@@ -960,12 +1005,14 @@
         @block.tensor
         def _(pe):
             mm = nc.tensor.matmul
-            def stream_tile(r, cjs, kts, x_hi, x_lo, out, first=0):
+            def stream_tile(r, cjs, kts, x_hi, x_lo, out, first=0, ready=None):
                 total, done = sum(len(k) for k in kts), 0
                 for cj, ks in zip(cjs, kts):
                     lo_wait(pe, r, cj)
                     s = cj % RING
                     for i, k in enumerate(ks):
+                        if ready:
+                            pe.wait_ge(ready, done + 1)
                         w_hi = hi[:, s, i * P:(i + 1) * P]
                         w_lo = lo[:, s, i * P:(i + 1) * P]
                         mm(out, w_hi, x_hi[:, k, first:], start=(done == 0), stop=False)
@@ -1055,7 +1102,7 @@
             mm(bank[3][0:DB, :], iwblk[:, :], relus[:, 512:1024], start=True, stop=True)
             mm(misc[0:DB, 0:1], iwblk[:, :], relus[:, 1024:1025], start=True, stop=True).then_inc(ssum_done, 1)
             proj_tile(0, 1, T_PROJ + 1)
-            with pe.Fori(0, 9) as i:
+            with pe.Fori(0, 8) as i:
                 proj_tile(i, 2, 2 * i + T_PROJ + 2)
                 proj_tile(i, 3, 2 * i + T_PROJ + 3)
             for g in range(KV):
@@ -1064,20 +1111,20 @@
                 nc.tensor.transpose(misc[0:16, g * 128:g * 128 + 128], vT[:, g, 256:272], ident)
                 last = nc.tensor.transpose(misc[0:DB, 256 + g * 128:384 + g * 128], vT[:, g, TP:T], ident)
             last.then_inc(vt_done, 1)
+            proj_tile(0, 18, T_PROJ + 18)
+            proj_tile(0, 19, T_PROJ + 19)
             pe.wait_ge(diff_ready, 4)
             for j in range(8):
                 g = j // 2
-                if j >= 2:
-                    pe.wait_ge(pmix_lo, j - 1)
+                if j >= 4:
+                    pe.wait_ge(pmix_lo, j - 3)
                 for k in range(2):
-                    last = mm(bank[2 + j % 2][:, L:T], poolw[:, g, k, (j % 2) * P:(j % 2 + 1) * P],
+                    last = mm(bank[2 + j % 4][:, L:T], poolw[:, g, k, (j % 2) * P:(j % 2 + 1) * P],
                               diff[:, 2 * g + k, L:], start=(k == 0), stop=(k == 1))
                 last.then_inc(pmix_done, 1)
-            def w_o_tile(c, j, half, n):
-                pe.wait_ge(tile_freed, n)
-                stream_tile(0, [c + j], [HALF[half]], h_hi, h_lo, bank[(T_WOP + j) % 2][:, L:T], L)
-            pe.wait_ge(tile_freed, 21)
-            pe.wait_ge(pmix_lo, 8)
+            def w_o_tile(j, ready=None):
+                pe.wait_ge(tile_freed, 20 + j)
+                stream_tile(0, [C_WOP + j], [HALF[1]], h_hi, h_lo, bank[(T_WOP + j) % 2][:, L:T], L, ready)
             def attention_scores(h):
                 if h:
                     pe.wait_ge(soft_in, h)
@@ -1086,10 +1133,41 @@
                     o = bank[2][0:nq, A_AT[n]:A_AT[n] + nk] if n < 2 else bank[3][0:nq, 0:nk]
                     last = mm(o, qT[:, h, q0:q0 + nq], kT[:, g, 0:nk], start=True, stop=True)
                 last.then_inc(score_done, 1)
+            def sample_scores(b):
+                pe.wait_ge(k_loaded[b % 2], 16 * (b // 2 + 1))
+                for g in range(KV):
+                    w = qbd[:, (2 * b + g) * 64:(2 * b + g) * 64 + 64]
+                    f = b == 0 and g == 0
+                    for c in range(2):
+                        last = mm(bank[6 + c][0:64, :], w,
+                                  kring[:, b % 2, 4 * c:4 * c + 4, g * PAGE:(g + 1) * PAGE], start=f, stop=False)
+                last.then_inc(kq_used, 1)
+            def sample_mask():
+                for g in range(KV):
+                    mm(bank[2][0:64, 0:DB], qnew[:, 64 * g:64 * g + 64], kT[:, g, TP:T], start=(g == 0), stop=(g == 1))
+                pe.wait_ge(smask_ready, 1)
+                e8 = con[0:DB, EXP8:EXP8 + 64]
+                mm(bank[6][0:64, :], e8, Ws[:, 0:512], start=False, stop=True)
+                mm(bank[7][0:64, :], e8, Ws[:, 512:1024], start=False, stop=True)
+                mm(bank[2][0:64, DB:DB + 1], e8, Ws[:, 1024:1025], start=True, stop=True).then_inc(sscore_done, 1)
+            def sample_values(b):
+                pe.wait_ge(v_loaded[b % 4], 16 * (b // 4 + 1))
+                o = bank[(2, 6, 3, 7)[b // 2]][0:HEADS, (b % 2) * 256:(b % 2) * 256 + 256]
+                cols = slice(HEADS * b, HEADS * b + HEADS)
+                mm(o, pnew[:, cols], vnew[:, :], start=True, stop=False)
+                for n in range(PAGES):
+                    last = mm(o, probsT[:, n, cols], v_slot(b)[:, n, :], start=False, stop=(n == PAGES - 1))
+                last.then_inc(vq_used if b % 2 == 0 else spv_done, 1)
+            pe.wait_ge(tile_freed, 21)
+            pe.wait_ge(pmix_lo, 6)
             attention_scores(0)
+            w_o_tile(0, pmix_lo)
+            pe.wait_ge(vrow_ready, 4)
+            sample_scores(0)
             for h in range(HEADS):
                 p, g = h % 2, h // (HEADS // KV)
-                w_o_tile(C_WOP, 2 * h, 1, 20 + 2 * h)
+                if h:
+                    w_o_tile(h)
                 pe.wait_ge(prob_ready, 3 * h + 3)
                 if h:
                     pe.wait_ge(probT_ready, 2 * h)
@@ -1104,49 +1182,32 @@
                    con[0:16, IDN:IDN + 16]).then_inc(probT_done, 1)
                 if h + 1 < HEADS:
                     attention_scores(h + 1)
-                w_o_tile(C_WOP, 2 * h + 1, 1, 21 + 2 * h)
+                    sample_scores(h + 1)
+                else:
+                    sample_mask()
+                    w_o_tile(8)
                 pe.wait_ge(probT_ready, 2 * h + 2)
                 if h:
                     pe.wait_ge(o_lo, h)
- - -
Please state how many lines of the material above include the word "else"; the number is the whole answer.

3